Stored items
.....

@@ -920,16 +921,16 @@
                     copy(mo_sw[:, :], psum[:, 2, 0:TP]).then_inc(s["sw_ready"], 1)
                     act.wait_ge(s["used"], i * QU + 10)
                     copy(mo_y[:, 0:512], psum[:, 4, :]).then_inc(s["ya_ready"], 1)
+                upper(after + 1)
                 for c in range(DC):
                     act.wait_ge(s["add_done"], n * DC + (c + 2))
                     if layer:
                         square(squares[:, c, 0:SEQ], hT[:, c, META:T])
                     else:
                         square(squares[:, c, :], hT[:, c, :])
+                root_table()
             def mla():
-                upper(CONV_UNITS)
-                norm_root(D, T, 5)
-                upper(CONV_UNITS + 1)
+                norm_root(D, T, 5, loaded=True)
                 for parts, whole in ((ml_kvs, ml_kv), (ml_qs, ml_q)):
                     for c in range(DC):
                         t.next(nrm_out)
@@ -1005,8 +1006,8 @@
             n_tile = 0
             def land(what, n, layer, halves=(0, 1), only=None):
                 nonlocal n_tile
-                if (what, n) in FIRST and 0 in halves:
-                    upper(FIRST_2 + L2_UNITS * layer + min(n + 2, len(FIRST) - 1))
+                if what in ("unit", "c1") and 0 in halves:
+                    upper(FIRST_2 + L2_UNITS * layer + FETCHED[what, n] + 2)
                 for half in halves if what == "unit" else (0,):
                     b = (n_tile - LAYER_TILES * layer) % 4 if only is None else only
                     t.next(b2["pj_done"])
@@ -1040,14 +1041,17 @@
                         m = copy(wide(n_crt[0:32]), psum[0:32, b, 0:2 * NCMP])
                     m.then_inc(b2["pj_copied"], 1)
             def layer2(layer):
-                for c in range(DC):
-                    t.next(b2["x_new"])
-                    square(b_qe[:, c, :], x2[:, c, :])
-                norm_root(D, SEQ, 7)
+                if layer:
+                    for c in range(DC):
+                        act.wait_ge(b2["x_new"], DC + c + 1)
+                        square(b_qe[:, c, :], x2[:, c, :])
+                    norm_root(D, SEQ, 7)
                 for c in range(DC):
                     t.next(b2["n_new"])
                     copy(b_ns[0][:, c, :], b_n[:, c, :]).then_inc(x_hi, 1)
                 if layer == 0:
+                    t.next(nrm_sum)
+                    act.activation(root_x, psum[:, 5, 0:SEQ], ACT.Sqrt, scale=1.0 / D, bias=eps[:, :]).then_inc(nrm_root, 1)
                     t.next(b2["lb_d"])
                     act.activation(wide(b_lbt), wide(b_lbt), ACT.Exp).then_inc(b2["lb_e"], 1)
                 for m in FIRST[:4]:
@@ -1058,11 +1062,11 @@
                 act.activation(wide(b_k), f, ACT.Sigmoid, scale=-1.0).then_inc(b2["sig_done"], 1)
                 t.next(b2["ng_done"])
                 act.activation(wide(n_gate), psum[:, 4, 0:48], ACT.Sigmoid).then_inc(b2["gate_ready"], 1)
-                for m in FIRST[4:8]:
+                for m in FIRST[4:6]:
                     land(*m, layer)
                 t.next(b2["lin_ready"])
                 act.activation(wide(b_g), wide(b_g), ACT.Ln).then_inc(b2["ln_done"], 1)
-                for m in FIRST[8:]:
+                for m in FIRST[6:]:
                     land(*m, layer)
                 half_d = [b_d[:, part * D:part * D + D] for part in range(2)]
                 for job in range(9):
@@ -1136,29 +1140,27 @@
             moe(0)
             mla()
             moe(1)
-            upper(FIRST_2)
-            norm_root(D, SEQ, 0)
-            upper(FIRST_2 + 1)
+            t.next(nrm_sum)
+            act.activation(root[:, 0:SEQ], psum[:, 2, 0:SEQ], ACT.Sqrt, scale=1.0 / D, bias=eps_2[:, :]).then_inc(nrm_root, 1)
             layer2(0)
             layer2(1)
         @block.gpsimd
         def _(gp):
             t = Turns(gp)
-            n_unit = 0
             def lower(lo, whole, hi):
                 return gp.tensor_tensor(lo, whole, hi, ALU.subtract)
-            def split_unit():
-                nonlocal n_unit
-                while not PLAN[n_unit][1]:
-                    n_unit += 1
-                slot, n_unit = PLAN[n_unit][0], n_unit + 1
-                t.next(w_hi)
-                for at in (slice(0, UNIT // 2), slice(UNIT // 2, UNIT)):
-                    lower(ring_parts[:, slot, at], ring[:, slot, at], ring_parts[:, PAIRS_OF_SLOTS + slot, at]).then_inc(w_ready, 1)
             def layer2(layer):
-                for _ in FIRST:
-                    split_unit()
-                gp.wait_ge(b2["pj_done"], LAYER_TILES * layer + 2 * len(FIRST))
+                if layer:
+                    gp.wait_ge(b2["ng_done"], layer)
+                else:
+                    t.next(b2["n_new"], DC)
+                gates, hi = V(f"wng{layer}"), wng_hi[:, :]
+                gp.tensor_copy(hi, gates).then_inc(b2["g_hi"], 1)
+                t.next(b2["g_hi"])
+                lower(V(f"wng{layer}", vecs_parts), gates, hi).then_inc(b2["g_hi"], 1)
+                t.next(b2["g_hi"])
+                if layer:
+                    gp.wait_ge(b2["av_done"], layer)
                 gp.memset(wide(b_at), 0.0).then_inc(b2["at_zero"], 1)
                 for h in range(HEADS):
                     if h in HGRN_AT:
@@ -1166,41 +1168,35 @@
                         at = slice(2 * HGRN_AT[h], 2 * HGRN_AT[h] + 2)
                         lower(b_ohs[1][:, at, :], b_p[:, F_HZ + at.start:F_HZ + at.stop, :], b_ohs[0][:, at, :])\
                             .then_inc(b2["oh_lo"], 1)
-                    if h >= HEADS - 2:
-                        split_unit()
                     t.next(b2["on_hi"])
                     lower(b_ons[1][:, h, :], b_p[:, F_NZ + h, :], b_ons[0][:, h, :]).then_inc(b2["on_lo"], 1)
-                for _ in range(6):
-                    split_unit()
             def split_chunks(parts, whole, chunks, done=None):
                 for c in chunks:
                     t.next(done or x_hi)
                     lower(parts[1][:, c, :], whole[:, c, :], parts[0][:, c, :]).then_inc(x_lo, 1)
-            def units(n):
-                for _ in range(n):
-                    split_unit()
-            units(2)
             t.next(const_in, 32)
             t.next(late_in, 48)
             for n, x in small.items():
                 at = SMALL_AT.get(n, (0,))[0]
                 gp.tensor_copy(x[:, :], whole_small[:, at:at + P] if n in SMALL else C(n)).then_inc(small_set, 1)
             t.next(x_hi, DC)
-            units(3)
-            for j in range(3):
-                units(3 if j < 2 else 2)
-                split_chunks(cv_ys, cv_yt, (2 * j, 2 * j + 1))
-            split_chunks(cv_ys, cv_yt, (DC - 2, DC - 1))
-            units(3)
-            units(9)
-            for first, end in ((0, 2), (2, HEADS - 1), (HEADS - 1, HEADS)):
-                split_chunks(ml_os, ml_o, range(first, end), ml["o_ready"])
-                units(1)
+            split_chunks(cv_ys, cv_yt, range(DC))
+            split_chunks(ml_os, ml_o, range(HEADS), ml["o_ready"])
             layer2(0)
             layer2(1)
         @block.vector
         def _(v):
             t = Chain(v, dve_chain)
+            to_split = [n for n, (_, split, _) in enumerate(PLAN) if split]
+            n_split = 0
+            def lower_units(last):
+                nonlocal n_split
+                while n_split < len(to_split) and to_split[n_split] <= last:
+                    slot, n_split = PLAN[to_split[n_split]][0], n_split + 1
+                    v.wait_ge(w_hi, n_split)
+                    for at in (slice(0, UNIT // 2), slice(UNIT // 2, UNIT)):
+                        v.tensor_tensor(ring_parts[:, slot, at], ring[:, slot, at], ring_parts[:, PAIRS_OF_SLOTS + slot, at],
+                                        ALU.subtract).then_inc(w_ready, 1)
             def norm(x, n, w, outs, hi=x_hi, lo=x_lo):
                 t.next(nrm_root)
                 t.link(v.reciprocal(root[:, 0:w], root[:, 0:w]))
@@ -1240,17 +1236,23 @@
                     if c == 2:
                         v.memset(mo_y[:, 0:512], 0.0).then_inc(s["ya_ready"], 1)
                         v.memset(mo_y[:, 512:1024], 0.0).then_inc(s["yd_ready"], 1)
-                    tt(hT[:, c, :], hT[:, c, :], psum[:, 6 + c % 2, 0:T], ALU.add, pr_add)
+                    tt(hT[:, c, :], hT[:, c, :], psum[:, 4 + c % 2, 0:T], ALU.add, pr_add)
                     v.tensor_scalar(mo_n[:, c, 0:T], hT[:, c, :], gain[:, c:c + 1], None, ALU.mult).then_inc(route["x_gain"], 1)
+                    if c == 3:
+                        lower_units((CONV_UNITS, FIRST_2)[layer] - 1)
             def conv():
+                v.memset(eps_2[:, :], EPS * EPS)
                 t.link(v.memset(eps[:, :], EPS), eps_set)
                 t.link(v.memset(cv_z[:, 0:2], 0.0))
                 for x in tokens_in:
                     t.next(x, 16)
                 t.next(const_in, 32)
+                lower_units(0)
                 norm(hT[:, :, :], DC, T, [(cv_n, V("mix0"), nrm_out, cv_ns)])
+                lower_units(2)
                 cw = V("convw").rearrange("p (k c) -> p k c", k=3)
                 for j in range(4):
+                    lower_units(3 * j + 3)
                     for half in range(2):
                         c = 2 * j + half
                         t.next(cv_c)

.....

→ **TRY IT**
Pull every line containing "link" out of the data above.

→ **TASK ANSWER**
                 t.link(v.reciprocal(root[:, 0:w], root[:, 0:w]))
                 t.link(v.memset(eps[:, :], EPS), eps_set)
                 t.link(v.memset(cv_z[:, 0:2], 0.0))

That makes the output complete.